- [EXERCISE GOAL]: The records should be copied out again with no alteration.

(Stored data)
*** Block opens ***

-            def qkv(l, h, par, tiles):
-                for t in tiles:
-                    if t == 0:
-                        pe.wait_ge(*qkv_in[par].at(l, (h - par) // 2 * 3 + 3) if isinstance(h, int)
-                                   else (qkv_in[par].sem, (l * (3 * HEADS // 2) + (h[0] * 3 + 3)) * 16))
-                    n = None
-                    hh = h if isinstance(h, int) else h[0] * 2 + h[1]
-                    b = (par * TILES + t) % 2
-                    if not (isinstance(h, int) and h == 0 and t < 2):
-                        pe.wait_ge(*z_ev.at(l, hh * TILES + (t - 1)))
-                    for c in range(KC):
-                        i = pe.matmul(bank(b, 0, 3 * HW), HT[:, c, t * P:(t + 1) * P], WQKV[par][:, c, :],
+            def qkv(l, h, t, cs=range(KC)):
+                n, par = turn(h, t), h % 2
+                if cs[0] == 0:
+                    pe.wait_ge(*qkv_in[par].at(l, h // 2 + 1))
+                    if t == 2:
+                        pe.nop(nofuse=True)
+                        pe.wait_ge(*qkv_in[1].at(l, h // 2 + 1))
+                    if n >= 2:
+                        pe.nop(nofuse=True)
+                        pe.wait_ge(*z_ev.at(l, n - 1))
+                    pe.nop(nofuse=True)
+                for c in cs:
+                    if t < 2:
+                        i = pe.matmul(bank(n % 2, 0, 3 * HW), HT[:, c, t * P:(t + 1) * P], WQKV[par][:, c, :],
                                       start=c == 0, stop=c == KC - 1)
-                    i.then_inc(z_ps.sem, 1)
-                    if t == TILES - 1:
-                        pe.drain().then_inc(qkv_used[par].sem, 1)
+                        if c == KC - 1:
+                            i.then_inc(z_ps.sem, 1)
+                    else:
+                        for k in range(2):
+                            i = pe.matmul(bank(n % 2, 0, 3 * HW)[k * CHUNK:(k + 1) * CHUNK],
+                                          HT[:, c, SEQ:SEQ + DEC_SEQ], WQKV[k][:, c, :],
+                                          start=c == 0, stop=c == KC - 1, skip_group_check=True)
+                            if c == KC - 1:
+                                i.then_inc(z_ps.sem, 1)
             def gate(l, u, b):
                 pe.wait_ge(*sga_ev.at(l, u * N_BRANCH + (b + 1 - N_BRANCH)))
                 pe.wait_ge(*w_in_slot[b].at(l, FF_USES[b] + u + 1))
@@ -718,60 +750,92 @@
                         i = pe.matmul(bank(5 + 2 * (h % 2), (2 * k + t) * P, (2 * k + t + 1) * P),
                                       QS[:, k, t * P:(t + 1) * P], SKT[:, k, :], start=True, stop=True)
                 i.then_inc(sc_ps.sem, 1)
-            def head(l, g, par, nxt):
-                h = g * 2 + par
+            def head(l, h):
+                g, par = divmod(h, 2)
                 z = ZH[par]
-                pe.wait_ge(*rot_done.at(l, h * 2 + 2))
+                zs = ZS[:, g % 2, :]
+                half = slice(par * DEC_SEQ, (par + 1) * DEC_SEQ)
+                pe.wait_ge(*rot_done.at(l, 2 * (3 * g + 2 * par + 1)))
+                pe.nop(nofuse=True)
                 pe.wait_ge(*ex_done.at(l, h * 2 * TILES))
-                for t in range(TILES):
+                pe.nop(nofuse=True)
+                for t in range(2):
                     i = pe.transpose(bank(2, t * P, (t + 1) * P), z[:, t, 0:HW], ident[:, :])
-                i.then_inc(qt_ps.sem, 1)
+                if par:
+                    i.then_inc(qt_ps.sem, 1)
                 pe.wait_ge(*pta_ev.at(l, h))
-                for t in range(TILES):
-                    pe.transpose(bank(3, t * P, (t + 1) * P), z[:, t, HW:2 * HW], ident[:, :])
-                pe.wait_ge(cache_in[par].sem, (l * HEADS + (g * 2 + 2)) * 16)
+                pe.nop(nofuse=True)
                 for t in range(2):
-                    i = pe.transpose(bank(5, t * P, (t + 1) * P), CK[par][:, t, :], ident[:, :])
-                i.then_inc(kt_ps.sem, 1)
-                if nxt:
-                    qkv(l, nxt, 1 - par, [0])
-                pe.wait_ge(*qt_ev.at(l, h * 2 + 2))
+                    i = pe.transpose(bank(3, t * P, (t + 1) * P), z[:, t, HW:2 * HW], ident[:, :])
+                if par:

*** Block closes ***

- [ANSWER TO THE PROBLEM]:
-            def qkv(l, h, par, tiles):
-                for t in tiles:
-                    if t == 0:
-                        pe.wait_ge(*qkv_in[par].at(l, (h - par) // 2 * 3 + 3) if isinstance(h, int)
-                                   else (qkv_in[par].sem, (l * (3 * HEADS // 2) + (h[0] * 3 + 3)) * 16))
-                    n = None
-                    hh = h if isinstance(h, int) else h[0] * 2 + h[1]
-                    b = (par * TILES + t) % 2
-                    if not (isinstance(h, int) and h == 0 and t < 2):
-                        pe.wait_ge(*z_ev.at(l, hh * TILES + (t - 1)))
-                    for c in range(KC):
-                        i = pe.matmul(bank(b, 0, 3 * HW), HT[:, c, t * P:(t + 1) * P], WQKV[par][:, c, :],
+            def qkv(l, h, t, cs=range(KC)):
+                n, par = turn(h, t), h % 2
+                if cs[0] == 0:
+                    pe.wait_ge(*qkv_in[par].at(l, h // 2 + 1))
+                    if t == 2:
+                        pe.nop(nofuse=True)
+                        pe.wait_ge(*qkv_in[1].at(l, h // 2 + 1))
+                    if n >= 2:
+                        pe.nop(nofuse=True)
+                        pe.wait_ge(*z_ev.at(l, n - 1))
+                    pe.nop(nofuse=True)
+                for c in cs:
+                    if t < 2:
+                        i = pe.matmul(bank(n % 2, 0, 3 * HW), HT[:, c, t * P:(t + 1) * P], WQKV[par][:, c, :],
                                       start=c == 0, stop=c == KC - 1)
-                    i.then_inc(z_ps.sem, 1)
-                    if t == TILES - 1:
-                        pe.drain().then_inc(qkv_used[par].sem, 1)
+                        if c == KC - 1:
+                            i.then_inc(z_ps.sem, 1)
+                    else:
+                        for k in range(2):
+                            i = pe.matmul(bank(n % 2, 0, 3 * HW)[k * CHUNK:(k + 1) * CHUNK],
+                                          HT[:, c, SEQ:SEQ + DEC_SEQ], WQKV[k][:, c, :],
+                                          start=c == 0, stop=c == KC - 1, skip_group_check=True)
+                            if c == KC - 1:
+                                i.then_inc(z_ps.sem, 1)
             def gate(l, u, b):
                 pe.wait_ge(*sga_ev.at(l, u * N_BRANCH + (b + 1 - N_BRANCH)))
                 pe.wait_ge(*w_in_slot[b].at(l, FF_USES[b] + u + 1))
@@ -718,60 +750,92 @@
                         i = pe.matmul(bank(5 + 2 * (h % 2), (2 * k + t) * P, (2 * k + t + 1) * P),
                                       QS[:, k, t * P:(t + 1) * P], SKT[:, k, :], start=True, stop=True)
                 i.then_inc(sc_ps.sem, 1)
-            def head(l, g, par, nxt):
-                h = g * 2 + par
+            def head(l, h):
+                g, par = divmod(h, 2)
                 z = ZH[par]
-                pe.wait_ge(*rot_done.at(l, h * 2 + 2))
+                zs = ZS[:, g % 2, :]
+                half = slice(par * DEC_SEQ, (par + 1) * DEC_SEQ)
+                pe.wait_ge(*rot_done.at(l, 2 * (3 * g + 2 * par + 1)))
+                pe.nop(nofuse=True)
                 pe.wait_ge(*ex_done.at(l, h * 2 * TILES))
-                for t in range(TILES):
+                pe.nop(nofuse=True)
+                for t in range(2):
                     i = pe.transpose(bank(2, t * P, (t + 1) * P), z[:, t, 0:HW], ident[:, :])
-                i.then_inc(qt_ps.sem, 1)
+                if par:
+                    i.then_inc(qt_ps.sem, 1)
                 pe.wait_ge(*pta_ev.at(l, h))
-                for t in range(TILES):
-                    pe.transpose(bank(3, t * P, (t + 1) * P), z[:, t, HW:2 * HW], ident[:, :])
-                pe.wait_ge(cache_in[par].sem, (l * HEADS + (g * 2 + 2)) * 16)
+                pe.nop(nofuse=True)
                 for t in range(2):
-                    i = pe.transpose(bank(5, t * P, (t + 1) * P), CK[par][:, t, :], ident[:, :])
-                i.then_inc(kt_ps.sem, 1)
-                if nxt:
-                    qkv(l, nxt, 1 - par, [0])
-                pe.wait_ge(*qt_ev.at(l, h * 2 + 2))
+                    i = pe.transpose(bank(3, t * P, (t + 1) * P), z[:, t, HW:2 * HW], ident[:, :])
+                if par:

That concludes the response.